ABOUT THIS TASK ::
Below are several entries. Transcribe exactly those lines that fall from the one with "median 11.1 us |" through the one with "From about 253 us the", end lines included.

(Saved data entries)
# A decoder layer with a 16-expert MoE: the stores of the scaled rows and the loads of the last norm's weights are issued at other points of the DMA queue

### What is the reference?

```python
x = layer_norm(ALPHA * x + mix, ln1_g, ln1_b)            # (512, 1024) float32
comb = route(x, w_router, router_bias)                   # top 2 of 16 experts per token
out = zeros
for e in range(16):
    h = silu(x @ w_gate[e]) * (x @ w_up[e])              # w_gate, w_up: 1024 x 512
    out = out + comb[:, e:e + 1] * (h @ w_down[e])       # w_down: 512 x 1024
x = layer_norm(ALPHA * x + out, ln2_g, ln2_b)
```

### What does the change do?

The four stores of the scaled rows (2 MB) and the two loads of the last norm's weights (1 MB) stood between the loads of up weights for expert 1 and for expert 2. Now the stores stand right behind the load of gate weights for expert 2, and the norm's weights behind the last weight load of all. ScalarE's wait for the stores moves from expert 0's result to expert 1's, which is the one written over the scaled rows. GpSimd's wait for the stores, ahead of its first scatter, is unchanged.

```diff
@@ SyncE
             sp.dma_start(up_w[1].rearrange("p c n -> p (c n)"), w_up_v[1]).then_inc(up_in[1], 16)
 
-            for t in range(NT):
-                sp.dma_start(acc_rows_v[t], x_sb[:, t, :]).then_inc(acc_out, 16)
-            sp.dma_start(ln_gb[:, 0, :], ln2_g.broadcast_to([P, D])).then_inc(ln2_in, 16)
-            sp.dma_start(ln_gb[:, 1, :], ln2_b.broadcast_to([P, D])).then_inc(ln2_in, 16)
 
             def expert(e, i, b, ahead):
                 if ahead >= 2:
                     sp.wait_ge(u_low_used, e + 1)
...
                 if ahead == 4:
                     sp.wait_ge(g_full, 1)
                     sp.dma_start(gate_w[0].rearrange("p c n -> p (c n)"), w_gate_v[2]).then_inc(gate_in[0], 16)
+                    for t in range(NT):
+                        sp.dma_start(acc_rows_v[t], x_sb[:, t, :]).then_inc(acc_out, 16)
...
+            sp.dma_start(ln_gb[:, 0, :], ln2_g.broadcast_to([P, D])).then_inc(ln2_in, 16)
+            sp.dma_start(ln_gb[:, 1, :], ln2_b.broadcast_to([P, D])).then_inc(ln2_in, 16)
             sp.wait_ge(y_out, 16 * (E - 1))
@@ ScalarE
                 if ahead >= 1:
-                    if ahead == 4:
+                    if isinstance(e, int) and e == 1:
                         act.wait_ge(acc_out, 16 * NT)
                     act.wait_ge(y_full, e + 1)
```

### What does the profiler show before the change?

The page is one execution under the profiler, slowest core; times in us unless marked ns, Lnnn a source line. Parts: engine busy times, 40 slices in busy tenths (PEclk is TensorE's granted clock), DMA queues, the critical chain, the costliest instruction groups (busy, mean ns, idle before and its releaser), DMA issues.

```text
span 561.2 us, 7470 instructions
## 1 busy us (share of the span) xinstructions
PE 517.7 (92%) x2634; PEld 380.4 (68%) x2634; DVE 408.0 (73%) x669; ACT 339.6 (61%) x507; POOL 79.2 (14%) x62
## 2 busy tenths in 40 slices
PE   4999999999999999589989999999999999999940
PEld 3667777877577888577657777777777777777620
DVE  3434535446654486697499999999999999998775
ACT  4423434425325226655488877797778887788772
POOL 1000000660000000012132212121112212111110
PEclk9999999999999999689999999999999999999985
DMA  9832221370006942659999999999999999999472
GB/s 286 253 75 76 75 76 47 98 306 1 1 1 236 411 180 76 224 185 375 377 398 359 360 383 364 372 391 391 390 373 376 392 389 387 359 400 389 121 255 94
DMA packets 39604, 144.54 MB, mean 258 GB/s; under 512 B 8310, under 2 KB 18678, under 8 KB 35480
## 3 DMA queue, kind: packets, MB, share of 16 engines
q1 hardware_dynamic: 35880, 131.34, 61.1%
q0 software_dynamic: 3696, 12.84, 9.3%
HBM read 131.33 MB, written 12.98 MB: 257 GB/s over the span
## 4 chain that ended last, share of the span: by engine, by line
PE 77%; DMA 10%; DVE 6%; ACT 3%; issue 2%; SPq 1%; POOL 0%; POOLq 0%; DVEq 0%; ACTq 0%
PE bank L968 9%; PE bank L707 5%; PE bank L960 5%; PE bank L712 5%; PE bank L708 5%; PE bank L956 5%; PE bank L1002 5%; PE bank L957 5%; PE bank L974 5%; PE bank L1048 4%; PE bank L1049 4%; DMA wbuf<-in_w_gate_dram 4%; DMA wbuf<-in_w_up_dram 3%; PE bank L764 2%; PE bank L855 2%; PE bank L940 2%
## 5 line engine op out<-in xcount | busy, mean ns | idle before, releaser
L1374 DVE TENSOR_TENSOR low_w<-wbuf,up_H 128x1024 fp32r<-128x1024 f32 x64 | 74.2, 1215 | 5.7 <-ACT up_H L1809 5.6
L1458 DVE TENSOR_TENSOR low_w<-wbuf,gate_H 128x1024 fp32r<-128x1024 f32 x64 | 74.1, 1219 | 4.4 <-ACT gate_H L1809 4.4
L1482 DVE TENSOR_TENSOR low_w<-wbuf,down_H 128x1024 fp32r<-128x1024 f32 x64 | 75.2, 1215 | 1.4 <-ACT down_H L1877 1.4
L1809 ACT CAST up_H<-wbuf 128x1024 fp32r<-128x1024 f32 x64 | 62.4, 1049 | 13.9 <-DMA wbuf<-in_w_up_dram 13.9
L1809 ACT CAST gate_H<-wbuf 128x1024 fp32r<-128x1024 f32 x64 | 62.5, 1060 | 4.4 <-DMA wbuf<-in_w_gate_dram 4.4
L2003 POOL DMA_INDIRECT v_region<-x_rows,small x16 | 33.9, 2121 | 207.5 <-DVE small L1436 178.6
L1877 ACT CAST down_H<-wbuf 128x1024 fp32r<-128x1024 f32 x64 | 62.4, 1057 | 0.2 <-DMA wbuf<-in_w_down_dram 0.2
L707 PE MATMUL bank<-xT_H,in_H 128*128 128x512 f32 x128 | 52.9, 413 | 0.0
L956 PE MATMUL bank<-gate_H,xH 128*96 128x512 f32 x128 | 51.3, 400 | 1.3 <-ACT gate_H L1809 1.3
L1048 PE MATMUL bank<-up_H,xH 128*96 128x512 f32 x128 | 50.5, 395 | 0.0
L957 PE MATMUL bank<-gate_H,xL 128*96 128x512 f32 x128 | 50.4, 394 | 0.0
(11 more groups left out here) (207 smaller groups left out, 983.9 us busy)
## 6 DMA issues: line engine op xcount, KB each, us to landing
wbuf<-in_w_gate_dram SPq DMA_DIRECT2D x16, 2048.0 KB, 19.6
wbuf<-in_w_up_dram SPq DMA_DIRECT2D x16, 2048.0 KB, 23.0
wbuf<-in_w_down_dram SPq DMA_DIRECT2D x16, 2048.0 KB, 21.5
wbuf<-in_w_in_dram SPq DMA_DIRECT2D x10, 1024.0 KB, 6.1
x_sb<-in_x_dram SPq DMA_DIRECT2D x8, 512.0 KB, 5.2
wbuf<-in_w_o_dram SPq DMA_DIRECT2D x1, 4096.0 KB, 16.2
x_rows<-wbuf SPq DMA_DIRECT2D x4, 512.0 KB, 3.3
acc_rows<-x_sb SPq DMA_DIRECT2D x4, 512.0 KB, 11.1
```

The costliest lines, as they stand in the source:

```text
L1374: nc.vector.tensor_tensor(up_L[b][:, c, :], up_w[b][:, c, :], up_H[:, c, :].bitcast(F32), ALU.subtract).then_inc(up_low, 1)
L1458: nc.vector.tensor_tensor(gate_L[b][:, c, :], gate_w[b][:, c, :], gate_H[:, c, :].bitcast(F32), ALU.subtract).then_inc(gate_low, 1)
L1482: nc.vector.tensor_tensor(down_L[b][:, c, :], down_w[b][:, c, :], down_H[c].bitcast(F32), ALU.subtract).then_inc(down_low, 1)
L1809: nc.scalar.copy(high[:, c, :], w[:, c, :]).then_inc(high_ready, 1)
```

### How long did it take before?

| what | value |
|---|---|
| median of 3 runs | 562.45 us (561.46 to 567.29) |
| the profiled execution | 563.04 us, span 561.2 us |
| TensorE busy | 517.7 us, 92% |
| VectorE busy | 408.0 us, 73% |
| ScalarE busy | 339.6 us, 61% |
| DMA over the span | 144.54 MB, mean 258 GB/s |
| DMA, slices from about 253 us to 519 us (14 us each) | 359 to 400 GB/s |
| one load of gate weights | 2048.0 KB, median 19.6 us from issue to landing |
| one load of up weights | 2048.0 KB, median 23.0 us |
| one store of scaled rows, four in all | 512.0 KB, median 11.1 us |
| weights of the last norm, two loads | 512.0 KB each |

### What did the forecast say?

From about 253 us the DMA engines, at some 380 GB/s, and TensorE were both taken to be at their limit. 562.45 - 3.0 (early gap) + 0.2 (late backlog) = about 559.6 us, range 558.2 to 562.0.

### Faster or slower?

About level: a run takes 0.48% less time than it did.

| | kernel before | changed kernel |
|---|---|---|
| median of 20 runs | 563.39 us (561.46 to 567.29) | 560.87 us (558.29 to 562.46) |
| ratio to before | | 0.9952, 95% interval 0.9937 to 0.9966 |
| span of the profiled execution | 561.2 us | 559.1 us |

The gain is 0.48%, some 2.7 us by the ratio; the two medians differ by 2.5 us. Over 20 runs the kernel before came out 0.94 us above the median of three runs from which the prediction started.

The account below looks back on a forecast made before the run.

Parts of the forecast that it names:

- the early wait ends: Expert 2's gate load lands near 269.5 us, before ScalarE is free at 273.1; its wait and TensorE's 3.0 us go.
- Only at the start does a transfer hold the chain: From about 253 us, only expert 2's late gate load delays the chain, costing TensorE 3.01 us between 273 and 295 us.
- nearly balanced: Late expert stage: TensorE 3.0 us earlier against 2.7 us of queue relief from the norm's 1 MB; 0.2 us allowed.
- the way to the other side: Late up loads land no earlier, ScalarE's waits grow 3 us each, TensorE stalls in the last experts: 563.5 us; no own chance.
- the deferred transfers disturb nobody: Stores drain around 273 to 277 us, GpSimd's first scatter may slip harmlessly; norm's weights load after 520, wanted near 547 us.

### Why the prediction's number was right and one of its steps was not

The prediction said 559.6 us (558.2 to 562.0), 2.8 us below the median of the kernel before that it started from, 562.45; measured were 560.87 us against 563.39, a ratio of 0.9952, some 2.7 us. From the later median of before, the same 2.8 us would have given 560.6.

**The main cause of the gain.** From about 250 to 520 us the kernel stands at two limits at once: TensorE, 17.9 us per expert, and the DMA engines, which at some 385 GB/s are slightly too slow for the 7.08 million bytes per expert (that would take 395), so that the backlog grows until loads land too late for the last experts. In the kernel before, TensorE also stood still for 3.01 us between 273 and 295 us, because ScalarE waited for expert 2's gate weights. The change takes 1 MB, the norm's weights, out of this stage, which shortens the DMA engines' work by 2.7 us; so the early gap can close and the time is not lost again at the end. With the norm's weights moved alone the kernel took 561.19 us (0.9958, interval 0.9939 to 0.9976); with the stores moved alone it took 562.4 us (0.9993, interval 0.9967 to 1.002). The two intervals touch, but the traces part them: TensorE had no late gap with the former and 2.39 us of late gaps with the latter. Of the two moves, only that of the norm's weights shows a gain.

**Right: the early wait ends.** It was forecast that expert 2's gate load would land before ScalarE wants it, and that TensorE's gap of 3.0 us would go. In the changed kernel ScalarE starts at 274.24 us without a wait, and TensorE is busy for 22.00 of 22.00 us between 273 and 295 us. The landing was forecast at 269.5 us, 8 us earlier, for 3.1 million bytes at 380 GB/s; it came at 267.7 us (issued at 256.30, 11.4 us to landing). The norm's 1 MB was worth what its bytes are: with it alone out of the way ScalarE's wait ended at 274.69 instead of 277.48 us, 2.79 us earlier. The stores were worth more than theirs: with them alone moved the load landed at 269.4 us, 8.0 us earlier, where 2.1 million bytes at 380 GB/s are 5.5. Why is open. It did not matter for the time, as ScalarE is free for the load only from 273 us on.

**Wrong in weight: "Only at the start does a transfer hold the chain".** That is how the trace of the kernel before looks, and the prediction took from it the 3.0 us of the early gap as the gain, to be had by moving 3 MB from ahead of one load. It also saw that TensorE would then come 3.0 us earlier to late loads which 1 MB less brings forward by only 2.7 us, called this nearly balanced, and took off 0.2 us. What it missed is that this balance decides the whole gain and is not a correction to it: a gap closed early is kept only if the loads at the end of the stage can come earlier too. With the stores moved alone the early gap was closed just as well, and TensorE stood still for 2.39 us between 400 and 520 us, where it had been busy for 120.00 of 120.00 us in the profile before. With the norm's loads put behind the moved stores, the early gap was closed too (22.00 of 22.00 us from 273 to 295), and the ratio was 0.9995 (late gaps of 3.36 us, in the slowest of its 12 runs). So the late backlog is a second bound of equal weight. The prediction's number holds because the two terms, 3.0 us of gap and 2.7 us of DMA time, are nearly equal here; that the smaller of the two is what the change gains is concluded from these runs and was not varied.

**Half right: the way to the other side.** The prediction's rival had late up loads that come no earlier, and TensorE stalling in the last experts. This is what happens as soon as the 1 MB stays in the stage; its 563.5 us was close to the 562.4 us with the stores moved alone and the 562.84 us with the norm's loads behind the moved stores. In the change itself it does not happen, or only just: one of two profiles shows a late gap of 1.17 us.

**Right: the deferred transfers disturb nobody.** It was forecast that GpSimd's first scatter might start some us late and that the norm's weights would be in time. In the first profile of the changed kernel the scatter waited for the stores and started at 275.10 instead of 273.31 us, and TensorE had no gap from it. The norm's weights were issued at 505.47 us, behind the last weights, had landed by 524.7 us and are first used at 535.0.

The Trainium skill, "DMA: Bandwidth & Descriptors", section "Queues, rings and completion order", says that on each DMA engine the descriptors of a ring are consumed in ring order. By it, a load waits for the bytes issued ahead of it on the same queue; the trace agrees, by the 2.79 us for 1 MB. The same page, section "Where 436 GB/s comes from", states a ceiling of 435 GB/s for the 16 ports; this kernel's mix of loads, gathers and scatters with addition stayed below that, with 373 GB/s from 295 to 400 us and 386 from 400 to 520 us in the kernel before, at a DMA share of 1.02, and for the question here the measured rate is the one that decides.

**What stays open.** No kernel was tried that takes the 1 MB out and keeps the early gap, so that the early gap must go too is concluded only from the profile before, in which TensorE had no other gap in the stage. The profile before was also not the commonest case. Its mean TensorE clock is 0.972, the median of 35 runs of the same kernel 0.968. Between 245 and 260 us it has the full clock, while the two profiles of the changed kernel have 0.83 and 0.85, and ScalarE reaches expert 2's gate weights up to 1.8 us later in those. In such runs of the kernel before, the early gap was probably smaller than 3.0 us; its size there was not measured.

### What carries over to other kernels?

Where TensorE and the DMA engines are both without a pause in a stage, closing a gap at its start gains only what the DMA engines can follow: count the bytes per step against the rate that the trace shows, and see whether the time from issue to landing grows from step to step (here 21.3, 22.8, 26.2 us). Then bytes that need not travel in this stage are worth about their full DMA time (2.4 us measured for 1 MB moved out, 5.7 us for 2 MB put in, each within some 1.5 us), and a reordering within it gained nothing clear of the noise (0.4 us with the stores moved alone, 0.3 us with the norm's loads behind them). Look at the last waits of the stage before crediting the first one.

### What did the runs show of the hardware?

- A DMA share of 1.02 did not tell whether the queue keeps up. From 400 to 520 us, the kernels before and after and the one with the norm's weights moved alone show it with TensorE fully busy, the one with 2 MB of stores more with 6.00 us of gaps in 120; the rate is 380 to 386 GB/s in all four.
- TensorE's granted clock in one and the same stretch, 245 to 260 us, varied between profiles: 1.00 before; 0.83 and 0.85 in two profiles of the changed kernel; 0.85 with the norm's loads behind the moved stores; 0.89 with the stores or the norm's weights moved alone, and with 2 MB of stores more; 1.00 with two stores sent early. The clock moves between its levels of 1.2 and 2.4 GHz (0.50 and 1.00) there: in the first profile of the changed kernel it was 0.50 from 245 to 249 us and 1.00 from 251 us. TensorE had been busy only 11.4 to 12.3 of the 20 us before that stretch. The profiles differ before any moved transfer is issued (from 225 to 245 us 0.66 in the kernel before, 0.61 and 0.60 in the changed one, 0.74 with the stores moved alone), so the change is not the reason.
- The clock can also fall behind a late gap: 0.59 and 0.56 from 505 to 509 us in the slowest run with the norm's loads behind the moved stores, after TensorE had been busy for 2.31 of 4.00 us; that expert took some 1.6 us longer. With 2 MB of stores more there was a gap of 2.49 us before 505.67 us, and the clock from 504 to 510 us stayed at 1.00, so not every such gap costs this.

SOLUTION FOR THIS TASK ::
| one store of scaled rows, four in all | 512.0 KB, median 11.1 us |
| weights of the last norm, two loads | 512.0 KB each |

### What did the forecast say?

From about 253 us the DMA engines, at some 380 GB/s, and TensorE were both taken to be at their limit. 562.45 - 3.0 (early gap) + 0.2 (late backlog) = about 559.6 us, range 558.2 to 562.0.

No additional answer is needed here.